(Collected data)
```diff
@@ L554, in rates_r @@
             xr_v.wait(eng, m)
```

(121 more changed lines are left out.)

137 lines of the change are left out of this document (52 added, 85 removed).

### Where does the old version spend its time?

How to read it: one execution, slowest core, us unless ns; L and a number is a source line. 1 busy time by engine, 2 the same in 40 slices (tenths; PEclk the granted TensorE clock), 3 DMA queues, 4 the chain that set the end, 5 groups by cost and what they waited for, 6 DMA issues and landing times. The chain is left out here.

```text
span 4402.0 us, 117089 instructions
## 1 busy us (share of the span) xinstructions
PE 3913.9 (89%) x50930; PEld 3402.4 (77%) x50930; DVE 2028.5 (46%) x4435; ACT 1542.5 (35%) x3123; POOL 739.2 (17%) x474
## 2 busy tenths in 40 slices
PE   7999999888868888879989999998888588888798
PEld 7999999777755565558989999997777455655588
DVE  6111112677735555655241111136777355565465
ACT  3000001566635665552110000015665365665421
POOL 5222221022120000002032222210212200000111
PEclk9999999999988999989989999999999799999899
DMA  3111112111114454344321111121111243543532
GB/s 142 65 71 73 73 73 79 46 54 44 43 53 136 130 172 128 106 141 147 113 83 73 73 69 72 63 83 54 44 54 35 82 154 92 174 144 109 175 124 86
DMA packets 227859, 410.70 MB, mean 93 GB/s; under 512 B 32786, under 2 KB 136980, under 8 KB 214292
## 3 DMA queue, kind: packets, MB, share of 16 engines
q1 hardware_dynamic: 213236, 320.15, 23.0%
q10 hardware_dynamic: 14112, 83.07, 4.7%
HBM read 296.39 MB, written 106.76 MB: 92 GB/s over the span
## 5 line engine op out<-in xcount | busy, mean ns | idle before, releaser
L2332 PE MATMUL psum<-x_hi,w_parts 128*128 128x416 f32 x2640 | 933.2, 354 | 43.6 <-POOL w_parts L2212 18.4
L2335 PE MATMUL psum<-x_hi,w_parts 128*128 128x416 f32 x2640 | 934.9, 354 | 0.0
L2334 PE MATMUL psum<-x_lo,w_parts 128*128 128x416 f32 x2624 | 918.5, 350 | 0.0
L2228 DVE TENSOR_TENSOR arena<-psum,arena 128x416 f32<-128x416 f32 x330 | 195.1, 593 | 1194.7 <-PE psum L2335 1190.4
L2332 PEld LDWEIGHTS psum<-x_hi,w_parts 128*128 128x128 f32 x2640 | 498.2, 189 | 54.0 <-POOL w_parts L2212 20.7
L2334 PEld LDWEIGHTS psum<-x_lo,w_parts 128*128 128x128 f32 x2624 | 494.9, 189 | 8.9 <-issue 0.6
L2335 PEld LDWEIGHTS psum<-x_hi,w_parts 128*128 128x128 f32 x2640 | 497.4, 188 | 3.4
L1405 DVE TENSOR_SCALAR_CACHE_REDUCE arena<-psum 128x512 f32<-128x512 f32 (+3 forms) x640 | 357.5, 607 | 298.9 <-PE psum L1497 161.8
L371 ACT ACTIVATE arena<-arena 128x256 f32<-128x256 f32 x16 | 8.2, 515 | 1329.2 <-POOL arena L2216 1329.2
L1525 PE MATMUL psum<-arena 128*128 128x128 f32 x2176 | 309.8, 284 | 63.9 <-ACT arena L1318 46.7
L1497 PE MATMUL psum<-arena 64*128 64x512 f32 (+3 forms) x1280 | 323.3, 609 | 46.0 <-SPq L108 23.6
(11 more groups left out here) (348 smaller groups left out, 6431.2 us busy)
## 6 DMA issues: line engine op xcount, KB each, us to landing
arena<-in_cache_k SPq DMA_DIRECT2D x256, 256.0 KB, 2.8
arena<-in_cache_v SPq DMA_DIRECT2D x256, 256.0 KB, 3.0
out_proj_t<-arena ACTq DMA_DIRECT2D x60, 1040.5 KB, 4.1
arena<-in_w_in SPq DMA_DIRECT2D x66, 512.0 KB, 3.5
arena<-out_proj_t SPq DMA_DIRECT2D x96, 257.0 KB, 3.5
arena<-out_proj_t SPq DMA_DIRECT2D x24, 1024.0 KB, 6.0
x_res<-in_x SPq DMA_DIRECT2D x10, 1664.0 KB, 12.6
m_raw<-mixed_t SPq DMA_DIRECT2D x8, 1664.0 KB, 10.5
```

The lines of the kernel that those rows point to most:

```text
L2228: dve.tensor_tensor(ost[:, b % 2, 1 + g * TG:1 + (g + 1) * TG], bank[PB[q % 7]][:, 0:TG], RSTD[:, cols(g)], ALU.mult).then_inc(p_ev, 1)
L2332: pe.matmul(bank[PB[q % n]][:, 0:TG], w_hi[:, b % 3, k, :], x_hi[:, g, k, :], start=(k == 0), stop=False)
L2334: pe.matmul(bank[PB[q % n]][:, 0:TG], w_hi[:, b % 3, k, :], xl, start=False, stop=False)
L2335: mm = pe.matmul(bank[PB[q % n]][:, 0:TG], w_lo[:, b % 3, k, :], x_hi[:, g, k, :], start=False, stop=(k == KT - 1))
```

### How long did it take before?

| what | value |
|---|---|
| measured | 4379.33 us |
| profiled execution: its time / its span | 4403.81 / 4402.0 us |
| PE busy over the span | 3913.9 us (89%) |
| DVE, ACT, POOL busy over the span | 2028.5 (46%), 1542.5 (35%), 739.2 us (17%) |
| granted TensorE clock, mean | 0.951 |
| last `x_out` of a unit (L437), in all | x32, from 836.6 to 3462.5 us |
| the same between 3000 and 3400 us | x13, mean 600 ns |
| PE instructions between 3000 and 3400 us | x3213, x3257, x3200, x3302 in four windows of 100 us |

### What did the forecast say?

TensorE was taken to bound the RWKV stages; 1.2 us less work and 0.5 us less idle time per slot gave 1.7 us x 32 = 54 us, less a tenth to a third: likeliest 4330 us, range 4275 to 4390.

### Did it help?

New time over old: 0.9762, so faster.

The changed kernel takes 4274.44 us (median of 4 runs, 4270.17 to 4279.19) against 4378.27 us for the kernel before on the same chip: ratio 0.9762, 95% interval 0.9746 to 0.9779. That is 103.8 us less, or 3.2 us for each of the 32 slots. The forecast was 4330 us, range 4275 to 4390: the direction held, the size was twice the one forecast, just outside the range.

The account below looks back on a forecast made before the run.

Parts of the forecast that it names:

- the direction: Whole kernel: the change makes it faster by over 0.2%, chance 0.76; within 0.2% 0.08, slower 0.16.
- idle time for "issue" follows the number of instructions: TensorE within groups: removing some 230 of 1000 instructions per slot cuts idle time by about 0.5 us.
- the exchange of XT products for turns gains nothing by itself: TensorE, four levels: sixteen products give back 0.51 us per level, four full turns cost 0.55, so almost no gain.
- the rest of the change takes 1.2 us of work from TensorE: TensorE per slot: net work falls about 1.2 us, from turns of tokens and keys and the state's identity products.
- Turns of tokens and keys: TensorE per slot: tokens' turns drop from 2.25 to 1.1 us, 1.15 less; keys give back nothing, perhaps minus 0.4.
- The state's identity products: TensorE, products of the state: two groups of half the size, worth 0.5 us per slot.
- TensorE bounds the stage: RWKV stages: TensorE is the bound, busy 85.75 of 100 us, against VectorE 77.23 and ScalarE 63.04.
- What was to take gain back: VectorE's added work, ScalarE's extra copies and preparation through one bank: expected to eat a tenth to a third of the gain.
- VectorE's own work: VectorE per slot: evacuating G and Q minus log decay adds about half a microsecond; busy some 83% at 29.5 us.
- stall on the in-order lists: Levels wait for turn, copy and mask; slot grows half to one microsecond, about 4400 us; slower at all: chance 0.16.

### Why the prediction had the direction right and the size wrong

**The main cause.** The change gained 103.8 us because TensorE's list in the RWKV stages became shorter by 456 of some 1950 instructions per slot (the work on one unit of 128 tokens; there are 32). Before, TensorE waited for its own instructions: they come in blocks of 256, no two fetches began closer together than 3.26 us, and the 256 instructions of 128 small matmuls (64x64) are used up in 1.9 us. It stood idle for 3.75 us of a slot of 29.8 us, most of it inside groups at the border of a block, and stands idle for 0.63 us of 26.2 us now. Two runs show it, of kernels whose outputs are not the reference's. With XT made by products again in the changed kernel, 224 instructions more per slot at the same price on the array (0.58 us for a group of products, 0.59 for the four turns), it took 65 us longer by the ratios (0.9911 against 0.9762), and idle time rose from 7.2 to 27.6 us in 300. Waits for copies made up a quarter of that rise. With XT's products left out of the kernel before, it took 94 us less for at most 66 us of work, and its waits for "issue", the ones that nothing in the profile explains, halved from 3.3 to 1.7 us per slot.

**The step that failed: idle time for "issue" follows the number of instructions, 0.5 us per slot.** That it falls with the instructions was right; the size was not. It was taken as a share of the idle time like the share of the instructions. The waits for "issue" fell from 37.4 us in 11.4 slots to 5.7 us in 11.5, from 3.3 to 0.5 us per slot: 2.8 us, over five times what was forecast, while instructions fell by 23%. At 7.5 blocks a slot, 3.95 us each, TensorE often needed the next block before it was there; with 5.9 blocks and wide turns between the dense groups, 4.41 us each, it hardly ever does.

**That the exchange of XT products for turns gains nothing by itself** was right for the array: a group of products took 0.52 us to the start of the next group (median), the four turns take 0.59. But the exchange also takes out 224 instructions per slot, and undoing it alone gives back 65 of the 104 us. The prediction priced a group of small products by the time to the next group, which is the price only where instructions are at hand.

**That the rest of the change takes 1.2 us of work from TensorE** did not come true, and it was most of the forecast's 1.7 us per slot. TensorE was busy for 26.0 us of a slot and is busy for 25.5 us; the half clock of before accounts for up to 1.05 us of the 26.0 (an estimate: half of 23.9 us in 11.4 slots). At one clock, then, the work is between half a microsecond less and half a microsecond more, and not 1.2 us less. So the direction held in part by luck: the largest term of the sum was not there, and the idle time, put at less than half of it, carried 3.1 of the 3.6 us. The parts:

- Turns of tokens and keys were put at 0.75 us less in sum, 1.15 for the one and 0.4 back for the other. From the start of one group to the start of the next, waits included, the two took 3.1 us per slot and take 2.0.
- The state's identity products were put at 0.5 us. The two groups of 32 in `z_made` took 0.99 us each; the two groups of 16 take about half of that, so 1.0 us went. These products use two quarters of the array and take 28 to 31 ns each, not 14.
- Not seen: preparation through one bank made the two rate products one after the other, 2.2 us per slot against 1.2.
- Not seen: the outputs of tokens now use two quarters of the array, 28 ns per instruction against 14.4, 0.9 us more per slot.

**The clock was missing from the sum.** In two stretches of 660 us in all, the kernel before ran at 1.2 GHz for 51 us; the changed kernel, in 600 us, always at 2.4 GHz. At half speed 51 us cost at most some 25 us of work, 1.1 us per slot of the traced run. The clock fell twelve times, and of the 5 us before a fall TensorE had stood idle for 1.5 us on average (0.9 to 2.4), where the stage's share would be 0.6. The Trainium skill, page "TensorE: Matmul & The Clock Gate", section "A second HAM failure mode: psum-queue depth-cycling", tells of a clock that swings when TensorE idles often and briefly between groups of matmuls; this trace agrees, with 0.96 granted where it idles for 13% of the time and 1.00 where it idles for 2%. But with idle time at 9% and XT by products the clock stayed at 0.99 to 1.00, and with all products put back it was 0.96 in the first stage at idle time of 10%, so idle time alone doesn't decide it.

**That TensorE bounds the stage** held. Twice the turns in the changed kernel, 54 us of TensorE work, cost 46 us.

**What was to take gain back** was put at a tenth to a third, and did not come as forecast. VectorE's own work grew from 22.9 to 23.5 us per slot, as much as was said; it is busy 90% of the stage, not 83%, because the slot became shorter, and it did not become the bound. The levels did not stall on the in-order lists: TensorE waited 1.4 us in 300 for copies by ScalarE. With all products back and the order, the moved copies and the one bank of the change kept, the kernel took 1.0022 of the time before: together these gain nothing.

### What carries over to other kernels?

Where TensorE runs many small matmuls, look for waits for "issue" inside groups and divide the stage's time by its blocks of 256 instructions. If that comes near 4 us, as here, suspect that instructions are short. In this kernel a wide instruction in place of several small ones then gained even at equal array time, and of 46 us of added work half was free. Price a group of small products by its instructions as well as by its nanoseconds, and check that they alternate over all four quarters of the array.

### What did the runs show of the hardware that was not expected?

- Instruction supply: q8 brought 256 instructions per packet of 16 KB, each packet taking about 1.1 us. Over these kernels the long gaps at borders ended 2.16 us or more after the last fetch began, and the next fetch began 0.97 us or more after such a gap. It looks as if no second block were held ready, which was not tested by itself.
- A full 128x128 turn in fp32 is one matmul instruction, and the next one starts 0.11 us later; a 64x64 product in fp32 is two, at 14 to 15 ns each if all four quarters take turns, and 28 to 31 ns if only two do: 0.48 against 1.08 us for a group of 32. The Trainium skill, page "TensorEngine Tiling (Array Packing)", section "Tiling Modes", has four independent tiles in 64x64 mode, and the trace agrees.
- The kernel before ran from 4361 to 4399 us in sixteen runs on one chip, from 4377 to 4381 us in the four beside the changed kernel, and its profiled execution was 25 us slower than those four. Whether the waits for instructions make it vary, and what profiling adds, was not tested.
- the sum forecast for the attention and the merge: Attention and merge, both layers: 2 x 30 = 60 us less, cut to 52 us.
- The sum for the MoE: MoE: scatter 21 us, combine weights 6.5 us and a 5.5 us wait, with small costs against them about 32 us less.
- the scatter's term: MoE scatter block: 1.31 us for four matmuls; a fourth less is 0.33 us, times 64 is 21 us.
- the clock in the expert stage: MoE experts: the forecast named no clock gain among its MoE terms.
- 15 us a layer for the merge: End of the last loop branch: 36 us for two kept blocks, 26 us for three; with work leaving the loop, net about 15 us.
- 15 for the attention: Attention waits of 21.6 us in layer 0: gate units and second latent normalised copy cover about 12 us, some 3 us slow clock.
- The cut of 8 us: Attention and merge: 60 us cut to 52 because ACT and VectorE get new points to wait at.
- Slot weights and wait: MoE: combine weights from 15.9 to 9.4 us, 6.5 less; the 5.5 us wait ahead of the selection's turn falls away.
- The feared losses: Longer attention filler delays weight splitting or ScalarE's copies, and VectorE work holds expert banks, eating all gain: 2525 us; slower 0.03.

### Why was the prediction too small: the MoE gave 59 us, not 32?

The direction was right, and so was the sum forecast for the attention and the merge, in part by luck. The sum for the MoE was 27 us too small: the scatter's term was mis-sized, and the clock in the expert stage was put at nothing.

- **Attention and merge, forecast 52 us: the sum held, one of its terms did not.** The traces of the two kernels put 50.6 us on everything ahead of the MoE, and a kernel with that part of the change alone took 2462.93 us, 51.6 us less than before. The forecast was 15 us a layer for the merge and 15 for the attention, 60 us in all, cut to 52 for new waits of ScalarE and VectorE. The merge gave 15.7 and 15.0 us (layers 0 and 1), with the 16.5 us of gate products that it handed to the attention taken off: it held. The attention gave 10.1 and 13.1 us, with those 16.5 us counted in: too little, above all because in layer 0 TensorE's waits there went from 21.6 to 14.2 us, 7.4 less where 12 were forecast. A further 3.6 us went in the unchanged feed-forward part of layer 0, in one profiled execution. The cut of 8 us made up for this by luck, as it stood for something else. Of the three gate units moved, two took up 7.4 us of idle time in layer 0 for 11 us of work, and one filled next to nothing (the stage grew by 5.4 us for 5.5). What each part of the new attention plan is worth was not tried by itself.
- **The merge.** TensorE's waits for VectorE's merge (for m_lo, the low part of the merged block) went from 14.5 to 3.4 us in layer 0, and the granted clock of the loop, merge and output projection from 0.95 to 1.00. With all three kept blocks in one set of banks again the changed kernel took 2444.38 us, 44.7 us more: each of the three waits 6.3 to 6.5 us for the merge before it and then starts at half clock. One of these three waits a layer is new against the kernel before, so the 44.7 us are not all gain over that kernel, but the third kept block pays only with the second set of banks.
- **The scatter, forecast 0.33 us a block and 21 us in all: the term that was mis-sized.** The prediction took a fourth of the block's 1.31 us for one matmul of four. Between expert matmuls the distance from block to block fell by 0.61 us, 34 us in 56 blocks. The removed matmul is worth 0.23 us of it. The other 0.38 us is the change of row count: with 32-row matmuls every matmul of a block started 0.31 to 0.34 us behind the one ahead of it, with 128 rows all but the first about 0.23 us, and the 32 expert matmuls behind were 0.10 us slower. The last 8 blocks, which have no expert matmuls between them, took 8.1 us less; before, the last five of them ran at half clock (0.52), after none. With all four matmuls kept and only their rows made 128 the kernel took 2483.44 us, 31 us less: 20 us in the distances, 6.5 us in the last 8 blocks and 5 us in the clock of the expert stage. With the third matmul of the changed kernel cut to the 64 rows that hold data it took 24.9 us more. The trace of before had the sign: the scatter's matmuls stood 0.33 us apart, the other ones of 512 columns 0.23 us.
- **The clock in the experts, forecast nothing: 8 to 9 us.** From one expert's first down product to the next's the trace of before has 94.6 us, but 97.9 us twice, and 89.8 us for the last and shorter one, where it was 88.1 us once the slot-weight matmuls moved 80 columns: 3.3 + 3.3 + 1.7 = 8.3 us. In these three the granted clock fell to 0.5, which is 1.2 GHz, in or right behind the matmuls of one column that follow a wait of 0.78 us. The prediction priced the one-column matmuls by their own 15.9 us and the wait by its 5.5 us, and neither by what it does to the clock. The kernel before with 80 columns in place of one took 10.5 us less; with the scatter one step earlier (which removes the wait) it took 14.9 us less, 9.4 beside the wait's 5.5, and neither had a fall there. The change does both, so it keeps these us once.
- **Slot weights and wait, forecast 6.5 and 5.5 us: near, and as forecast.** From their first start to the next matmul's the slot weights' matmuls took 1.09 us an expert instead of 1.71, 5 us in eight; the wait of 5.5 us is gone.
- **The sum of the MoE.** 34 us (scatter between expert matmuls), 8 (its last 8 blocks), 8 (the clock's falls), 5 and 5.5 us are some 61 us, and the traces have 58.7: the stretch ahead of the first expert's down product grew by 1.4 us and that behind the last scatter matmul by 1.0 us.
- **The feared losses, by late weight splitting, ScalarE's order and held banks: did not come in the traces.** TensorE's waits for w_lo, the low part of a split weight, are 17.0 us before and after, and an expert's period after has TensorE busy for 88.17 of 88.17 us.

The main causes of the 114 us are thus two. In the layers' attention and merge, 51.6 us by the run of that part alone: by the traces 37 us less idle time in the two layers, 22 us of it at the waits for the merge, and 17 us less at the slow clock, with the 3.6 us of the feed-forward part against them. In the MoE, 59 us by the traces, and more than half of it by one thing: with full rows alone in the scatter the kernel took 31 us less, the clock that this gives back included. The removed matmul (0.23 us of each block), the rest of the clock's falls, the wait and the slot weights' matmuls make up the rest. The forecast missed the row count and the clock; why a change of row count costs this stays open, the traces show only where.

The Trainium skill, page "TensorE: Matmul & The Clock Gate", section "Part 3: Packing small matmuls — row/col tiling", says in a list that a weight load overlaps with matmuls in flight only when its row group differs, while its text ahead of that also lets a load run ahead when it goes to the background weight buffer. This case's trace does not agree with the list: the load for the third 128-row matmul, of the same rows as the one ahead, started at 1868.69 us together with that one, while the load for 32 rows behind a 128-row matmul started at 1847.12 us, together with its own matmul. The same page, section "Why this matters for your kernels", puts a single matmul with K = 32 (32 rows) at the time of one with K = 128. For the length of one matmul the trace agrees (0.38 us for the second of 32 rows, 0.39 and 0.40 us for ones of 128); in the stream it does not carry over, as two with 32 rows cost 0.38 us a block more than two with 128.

### Task directions
From the line holding "- What was to" to the line holding "to 1.7 us per slot.", inclusive, restate each line above exactly as written.

### Response for this exercise
- What was to take gain back: VectorE's added work, ScalarE's extra copies and preparation through one bank: expected to eat a tenth to a third of the gain.
- VectorE's own work: VectorE per slot: evacuating G and Q minus log decay adds about half a microsecond; busy some 83% at 29.5 us.
- stall on the in-order lists: Levels wait for turn, copy and mask; slot grows half to one microsecond, about 4400 us; slower at all: chance 0.16.

### Why the prediction had the direction right and the size wrong

**The main cause.** The change gained 103.8 us because TensorE's list in the RWKV stages became shorter by 456 of some 1950 instructions per slot (the work on one unit of 128 tokens; there are 32). Before, TensorE waited for its own instructions: they come in blocks of 256, no two fetches began closer together than 3.26 us, and the 256 instructions of 128 small matmuls (64x64) are used up in 1.9 us. It stood idle for 3.75 us of a slot of 29.8 us, most of it inside groups at the border of a block, and stands idle for 0.63 us of 26.2 us now. Two runs show it, of kernels whose outputs are not the reference's. With XT made by products again in the changed kernel, 224 instructions more per slot at the same price on the array (0.58 us for a group of products, 0.59 for the four turns), it took 65 us longer by the ratios (0.9911 against 0.9762), and idle time rose from 7.2 to 27.6 us in 300. Waits for copies made up a quarter of that rise. With XT's products left out of the kernel before, it took 94 us less for at most 66 us of work, and its waits for "issue", the ones that nothing in the profile explains, halved from 3.3 to 1.7 us per slot.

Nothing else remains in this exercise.